**AIM OF THE EXERCISE:**
Copy word for word, please, the lines of the entries below running from the one containing "N_B_LAYERS = DEPTH // 2" to the one containing "WINDOW = 128", both ends included.

**DATASET RECORDS:**

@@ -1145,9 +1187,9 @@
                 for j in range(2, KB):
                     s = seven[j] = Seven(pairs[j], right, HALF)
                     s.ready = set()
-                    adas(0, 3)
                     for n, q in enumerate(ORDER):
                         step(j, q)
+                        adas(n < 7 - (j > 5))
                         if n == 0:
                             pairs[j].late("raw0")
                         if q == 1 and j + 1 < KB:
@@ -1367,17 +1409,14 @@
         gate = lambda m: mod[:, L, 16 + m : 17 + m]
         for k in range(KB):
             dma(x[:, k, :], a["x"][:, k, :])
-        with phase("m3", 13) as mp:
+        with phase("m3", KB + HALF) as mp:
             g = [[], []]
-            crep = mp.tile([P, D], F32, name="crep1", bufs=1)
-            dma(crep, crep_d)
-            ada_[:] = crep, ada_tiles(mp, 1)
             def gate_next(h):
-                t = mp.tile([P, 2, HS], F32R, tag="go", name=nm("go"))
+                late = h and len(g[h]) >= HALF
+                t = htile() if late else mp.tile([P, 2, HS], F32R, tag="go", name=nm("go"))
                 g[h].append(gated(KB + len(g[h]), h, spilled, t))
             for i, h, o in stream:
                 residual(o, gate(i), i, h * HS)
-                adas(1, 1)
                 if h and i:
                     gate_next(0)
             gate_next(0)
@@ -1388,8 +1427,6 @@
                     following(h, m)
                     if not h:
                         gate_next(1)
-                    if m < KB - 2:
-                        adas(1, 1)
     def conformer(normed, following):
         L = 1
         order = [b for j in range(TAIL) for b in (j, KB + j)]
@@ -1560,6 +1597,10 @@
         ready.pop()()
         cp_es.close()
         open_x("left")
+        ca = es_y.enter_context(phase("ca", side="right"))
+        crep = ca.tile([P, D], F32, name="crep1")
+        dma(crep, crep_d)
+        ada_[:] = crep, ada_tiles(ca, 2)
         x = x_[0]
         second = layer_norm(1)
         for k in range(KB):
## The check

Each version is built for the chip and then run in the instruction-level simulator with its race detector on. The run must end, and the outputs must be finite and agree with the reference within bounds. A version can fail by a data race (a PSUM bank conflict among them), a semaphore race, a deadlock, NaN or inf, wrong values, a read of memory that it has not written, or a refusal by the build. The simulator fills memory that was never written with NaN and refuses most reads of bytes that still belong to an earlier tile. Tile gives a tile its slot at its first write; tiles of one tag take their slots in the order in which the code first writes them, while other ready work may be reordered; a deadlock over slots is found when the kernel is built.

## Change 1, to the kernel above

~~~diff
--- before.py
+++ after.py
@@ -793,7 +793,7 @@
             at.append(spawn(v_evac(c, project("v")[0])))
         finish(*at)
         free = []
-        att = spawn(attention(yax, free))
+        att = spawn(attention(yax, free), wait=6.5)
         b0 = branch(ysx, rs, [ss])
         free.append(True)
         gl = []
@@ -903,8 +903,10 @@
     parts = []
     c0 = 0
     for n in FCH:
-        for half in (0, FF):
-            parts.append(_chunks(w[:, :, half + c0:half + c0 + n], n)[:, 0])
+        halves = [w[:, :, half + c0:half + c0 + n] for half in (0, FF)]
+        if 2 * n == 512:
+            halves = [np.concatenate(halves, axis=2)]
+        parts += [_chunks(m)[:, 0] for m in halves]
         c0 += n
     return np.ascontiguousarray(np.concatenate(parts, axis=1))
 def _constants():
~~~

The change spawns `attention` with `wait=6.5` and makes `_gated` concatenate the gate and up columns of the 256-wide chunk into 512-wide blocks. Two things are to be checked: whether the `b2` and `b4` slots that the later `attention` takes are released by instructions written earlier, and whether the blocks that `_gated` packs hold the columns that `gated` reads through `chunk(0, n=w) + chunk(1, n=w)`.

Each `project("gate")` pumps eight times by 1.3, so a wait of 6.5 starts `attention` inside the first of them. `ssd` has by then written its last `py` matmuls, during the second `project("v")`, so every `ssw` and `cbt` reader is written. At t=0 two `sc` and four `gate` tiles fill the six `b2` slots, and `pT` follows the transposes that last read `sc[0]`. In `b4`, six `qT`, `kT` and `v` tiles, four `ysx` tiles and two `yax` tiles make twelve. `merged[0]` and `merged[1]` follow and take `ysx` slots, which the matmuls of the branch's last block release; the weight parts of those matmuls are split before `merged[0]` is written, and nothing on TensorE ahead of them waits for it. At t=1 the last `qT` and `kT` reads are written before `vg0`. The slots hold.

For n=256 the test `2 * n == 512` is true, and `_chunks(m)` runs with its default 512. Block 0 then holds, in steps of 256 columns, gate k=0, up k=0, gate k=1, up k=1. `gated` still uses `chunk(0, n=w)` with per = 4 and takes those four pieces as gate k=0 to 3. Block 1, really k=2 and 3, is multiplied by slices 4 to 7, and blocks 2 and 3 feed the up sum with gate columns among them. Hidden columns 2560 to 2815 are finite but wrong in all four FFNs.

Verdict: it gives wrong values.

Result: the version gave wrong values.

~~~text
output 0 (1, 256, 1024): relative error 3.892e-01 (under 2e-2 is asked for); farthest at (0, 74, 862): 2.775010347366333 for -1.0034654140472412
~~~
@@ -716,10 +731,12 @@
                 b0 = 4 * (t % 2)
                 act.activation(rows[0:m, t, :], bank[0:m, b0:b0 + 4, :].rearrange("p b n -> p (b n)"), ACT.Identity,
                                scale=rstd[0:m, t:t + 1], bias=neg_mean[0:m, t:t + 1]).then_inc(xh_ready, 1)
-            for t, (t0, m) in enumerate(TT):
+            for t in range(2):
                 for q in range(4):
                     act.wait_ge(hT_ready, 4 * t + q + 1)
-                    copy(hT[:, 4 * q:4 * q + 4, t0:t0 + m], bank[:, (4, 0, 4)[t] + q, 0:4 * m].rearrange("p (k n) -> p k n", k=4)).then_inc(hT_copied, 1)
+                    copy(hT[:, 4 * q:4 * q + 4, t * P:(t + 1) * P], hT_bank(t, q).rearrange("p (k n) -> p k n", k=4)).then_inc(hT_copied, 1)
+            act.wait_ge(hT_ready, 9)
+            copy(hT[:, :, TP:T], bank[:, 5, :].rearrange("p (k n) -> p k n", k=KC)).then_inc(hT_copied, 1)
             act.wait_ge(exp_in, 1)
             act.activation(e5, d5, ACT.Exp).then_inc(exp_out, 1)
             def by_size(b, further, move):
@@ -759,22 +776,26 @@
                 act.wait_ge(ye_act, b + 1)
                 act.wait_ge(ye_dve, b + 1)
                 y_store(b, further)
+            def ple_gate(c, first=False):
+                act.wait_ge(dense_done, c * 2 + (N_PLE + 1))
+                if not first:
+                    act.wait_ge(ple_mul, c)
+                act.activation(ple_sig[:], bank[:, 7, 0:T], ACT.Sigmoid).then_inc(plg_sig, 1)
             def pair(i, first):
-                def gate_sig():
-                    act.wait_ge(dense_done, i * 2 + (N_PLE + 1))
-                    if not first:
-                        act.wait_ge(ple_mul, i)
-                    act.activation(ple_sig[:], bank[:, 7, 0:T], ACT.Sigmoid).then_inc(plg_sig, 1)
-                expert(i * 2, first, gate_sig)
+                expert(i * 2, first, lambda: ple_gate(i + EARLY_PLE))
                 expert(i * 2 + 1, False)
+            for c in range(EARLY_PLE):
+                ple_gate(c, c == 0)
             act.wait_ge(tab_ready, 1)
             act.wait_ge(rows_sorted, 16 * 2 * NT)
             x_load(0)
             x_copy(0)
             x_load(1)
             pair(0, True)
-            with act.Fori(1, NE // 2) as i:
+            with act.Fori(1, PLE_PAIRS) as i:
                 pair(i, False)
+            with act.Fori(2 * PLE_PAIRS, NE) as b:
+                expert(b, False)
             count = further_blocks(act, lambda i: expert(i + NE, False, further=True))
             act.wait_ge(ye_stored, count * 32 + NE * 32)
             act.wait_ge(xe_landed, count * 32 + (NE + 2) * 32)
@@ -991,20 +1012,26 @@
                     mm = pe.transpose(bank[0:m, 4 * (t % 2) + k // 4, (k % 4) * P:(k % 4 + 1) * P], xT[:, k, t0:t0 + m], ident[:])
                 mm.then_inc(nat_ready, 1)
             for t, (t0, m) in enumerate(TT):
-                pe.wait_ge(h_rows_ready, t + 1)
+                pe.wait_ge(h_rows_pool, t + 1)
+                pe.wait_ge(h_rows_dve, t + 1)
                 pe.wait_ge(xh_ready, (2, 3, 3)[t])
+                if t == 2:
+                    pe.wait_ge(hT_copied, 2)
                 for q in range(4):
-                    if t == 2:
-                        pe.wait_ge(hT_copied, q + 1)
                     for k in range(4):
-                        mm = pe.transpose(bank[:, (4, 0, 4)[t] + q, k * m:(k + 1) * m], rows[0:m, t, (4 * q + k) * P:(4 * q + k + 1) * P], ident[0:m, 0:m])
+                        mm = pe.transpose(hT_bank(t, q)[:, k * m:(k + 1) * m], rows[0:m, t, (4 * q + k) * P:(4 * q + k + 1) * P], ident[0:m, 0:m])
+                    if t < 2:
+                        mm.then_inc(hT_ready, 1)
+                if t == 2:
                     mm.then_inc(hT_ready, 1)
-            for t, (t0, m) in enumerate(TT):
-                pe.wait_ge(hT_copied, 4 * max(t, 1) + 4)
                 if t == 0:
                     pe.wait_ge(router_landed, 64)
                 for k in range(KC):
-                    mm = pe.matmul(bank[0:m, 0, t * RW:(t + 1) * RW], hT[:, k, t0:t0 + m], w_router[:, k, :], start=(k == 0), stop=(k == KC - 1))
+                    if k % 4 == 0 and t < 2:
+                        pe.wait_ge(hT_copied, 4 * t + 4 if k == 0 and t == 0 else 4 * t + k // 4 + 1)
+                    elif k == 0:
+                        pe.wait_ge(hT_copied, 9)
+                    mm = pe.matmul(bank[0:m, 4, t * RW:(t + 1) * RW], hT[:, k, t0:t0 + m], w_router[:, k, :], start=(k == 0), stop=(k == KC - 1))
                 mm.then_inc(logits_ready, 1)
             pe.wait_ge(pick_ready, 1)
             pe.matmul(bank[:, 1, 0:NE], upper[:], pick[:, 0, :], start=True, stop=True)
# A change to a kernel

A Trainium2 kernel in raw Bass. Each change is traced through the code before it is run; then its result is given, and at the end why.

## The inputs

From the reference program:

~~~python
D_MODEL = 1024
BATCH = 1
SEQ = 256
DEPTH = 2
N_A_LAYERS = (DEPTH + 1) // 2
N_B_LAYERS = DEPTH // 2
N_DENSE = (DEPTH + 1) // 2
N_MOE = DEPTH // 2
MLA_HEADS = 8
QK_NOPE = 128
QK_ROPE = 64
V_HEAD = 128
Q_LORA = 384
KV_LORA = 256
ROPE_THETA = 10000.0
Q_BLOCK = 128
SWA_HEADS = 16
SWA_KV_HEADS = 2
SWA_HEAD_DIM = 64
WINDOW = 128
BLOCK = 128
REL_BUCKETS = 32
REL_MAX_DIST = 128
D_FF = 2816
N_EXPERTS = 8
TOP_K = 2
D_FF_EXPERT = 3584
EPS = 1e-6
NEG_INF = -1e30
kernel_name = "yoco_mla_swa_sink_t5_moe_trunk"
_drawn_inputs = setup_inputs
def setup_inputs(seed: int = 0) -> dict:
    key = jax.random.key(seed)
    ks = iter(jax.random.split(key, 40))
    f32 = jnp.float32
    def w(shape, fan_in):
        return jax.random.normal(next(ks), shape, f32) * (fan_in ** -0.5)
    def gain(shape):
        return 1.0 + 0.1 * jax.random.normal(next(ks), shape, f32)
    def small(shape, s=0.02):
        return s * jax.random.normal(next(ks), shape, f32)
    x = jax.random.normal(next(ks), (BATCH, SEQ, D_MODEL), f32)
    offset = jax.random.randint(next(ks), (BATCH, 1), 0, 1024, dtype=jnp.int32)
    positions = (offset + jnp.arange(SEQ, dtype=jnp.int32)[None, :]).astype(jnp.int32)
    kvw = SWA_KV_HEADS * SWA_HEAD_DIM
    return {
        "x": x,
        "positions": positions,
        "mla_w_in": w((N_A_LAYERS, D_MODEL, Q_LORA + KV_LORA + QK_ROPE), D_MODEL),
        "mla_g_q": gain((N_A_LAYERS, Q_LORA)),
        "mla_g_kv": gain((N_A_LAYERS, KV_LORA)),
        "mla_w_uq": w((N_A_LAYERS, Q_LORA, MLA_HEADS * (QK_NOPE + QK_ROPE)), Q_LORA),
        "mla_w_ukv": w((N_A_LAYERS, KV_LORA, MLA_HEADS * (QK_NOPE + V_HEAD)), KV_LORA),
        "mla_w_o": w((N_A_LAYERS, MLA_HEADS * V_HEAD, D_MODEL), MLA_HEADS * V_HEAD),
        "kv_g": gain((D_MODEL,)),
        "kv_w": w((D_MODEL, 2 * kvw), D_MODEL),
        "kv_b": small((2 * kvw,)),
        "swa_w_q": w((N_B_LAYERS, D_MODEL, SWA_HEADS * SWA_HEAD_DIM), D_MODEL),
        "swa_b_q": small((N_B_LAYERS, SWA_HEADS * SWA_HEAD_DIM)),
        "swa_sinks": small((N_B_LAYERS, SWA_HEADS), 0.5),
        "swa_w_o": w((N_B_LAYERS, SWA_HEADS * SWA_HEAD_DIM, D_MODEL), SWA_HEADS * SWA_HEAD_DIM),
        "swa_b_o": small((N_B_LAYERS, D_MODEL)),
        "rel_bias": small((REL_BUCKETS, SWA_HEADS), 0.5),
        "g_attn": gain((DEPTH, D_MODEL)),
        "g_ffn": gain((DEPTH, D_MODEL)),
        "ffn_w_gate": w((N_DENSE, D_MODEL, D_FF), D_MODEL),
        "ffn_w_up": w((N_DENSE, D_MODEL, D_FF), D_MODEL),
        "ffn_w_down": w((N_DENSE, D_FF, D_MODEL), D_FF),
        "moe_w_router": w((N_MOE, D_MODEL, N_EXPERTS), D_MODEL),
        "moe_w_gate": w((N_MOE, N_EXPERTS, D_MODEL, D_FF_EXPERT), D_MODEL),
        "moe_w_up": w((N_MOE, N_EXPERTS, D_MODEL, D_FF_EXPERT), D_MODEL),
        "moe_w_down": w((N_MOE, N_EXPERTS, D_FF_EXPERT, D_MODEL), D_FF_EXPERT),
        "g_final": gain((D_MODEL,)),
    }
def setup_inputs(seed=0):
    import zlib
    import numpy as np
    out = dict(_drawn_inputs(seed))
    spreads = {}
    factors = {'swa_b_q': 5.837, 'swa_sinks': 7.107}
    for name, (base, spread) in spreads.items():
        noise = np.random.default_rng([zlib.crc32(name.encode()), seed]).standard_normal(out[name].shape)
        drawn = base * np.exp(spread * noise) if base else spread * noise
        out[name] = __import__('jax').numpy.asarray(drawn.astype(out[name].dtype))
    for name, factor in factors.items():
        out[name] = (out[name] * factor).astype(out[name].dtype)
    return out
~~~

**ANSWER SECTION:**
N_B_LAYERS = DEPTH // 2
N_DENSE = (DEPTH + 1) // 2
N_MOE = DEPTH // 2
MLA_HEADS = 8
QK_NOPE = 128
QK_ROPE = 64
V_HEAD = 128
Q_LORA = 384
KV_LORA = 256
ROPE_THETA = 10000.0
Q_BLOCK = 128
SWA_HEADS = 16
SWA_KV_HEADS = 2
SWA_HEAD_DIM = 64
WINDOW = 128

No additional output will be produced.